DATA TO PROCESS: Begin
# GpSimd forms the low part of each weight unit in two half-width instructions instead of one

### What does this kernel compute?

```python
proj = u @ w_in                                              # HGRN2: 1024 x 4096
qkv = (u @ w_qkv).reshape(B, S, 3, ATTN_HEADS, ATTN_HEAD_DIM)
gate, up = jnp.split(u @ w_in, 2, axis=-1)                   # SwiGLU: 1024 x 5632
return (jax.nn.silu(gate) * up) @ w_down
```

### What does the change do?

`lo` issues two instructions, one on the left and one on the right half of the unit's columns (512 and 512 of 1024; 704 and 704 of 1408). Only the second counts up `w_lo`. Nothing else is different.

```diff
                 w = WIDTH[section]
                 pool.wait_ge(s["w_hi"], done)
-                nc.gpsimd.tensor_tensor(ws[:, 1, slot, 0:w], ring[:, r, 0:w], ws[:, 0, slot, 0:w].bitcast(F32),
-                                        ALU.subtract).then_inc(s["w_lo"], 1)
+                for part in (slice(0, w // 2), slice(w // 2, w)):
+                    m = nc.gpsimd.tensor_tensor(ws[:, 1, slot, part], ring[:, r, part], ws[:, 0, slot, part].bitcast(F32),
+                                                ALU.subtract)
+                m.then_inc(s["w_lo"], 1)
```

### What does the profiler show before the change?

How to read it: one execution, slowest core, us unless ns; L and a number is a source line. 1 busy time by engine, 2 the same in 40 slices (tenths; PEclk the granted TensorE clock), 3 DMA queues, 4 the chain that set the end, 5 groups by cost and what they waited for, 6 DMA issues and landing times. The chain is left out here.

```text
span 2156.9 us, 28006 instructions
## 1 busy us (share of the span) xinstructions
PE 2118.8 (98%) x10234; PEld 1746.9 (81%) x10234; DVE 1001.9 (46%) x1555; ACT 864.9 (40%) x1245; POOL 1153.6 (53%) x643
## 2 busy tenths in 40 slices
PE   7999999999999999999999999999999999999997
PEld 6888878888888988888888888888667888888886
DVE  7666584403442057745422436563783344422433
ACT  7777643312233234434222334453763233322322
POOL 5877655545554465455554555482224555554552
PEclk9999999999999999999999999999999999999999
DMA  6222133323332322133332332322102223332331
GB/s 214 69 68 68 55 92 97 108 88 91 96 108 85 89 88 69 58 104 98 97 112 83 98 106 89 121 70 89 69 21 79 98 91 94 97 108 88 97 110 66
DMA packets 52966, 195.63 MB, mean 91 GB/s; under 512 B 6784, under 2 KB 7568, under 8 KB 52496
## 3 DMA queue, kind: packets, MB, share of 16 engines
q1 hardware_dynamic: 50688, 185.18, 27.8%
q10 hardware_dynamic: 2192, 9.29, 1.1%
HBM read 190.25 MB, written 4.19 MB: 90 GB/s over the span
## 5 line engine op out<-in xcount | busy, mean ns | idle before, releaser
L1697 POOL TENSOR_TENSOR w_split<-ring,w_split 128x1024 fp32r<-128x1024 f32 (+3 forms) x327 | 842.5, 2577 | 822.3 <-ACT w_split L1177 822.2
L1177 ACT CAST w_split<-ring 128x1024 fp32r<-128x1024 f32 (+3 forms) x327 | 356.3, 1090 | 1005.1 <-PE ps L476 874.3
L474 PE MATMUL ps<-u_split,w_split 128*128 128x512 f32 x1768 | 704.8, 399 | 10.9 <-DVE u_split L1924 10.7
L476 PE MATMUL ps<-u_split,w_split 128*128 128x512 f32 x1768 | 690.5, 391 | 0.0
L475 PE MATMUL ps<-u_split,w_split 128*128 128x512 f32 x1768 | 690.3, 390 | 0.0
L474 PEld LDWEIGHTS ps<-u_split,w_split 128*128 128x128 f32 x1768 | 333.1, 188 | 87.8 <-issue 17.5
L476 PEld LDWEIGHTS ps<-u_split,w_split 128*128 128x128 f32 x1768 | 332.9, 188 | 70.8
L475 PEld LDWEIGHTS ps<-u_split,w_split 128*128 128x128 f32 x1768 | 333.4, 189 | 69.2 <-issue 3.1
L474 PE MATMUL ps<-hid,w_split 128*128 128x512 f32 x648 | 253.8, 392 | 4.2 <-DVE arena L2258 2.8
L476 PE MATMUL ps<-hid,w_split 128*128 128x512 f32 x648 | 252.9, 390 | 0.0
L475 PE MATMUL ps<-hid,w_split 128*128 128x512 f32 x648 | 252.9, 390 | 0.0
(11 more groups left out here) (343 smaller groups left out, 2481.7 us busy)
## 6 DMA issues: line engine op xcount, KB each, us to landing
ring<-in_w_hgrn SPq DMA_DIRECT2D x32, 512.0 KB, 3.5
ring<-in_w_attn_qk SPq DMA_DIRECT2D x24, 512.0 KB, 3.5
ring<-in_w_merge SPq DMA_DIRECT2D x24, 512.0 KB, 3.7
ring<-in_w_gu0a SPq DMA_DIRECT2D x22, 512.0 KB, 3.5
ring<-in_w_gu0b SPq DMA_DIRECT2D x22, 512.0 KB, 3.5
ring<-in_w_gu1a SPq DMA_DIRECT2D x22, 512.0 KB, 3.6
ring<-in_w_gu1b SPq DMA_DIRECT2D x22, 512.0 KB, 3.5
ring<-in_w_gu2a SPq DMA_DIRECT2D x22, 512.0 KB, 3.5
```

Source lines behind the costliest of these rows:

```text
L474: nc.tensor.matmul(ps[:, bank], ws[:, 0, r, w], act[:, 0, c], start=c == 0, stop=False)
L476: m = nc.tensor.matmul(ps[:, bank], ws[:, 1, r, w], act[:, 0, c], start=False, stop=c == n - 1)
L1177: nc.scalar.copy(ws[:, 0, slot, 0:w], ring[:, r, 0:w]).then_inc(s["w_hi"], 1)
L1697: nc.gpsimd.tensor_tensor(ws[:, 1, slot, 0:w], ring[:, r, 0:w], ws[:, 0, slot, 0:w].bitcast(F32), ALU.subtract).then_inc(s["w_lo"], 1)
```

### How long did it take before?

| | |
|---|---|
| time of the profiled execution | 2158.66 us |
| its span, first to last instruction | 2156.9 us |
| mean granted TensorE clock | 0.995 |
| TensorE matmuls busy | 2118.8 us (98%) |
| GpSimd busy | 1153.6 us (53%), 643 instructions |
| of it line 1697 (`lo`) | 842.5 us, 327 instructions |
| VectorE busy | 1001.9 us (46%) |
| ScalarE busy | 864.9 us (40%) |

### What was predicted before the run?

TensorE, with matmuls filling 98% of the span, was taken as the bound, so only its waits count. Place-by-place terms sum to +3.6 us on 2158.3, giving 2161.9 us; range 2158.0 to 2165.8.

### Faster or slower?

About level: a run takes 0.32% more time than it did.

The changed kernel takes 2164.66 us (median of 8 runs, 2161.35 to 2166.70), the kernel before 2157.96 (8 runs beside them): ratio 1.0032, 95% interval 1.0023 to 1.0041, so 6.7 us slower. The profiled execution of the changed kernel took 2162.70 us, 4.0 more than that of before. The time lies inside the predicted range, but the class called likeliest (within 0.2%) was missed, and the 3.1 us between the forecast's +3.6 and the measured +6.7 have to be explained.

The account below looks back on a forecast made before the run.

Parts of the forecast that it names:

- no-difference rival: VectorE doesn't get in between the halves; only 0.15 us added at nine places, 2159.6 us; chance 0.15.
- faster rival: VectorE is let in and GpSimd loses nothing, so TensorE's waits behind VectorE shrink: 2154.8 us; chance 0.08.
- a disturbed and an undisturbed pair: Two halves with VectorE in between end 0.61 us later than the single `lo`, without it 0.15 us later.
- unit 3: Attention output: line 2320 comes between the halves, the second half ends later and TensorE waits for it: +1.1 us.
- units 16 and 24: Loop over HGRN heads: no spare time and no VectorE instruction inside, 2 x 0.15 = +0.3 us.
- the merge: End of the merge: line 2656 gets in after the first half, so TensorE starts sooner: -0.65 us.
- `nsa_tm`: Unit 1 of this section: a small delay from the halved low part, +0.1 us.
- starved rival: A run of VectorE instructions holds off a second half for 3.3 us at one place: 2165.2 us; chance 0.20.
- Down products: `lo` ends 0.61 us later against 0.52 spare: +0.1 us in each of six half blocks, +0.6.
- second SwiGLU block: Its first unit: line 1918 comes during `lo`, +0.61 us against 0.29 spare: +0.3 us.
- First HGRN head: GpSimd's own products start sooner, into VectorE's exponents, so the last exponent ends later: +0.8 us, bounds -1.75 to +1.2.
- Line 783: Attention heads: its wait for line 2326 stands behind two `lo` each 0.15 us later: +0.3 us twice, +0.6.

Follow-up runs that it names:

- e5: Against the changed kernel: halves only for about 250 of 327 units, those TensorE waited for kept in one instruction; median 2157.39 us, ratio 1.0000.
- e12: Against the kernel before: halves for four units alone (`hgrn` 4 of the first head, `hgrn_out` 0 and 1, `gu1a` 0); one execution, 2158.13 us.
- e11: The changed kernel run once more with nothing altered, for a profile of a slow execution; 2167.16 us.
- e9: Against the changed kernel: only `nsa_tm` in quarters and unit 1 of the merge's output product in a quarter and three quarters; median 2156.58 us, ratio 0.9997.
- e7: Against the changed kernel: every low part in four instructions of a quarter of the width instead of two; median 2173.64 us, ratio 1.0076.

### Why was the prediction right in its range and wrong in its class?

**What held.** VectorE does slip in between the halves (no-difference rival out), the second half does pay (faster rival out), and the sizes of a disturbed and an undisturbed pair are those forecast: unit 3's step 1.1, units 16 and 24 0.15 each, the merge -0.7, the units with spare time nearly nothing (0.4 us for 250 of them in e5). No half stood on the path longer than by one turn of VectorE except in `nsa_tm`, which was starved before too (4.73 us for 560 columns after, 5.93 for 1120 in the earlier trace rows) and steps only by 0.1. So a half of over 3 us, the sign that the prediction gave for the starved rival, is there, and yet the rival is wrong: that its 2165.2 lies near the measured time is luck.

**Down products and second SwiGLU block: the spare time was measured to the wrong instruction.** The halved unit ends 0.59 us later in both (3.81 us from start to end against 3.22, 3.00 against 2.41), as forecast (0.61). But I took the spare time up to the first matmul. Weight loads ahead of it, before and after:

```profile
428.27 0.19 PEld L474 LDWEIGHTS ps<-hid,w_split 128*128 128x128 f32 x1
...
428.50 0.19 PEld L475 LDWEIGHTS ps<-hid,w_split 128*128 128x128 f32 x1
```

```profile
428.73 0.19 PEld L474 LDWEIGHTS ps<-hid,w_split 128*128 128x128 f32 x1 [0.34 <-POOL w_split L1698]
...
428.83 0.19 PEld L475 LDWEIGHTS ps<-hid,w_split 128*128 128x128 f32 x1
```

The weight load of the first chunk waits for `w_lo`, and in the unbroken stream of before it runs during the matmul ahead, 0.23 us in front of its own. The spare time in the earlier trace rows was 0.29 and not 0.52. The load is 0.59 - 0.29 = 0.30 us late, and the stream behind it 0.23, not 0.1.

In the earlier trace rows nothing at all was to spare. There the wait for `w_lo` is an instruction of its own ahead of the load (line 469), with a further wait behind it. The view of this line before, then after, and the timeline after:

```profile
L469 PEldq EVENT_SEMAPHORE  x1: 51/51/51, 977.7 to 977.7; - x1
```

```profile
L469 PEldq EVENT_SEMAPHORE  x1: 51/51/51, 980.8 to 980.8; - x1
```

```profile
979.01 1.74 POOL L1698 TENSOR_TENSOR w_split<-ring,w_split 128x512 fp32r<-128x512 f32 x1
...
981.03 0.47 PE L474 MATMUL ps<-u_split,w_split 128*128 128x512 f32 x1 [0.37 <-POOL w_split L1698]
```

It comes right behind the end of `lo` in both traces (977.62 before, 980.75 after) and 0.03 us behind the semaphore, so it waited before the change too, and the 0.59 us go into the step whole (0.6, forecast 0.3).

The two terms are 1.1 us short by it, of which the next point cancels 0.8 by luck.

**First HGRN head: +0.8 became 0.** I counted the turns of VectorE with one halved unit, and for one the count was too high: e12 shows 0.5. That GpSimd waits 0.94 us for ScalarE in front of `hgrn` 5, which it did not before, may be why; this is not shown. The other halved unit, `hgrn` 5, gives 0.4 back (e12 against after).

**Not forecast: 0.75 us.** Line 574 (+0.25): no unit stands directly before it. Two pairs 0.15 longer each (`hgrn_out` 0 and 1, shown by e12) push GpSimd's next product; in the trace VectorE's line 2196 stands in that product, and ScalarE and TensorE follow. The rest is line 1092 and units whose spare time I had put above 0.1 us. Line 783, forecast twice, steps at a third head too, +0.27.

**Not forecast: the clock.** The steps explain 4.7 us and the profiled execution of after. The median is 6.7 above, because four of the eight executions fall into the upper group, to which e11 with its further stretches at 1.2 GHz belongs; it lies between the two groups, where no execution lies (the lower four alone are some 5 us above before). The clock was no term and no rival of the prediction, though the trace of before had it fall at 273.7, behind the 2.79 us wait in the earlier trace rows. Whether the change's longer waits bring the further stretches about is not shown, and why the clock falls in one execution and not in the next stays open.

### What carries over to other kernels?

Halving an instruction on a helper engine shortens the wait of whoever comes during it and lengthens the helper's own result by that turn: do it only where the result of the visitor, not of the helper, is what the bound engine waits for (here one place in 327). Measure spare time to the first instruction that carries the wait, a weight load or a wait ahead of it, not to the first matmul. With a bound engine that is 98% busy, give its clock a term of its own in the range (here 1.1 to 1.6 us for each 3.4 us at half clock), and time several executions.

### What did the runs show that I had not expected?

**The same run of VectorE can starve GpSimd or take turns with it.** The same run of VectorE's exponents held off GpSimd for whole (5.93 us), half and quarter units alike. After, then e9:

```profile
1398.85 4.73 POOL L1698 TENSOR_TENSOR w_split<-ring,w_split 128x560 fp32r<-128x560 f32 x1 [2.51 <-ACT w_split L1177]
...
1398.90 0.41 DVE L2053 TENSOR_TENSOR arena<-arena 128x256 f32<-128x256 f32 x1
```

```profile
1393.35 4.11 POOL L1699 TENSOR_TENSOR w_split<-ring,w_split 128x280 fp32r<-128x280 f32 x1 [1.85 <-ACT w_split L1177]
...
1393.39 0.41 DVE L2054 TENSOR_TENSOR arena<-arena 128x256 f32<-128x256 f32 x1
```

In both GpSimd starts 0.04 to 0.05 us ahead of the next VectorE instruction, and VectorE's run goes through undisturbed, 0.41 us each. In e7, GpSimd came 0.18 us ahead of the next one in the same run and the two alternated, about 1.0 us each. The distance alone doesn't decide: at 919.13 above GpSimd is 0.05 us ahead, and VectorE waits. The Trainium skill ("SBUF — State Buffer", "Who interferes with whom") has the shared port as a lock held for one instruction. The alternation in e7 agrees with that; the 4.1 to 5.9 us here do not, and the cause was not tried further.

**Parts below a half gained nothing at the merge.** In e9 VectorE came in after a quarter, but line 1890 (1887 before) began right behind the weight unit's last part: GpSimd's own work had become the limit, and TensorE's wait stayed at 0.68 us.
DATA TO PROCESS: End
Whenever a line in the entries above includes the word "False", pull that line out.

L474: nc.tensor.matmul(ps[:, bank], ws[:, 0, r, w], act[:, 0, c], start=c == 0, stop=False)
L476: m = nc.tensor.matmul(ps[:, bank], ws[:, 1, r, w], act[:, 0, c], start=False, stop=c == n - 1)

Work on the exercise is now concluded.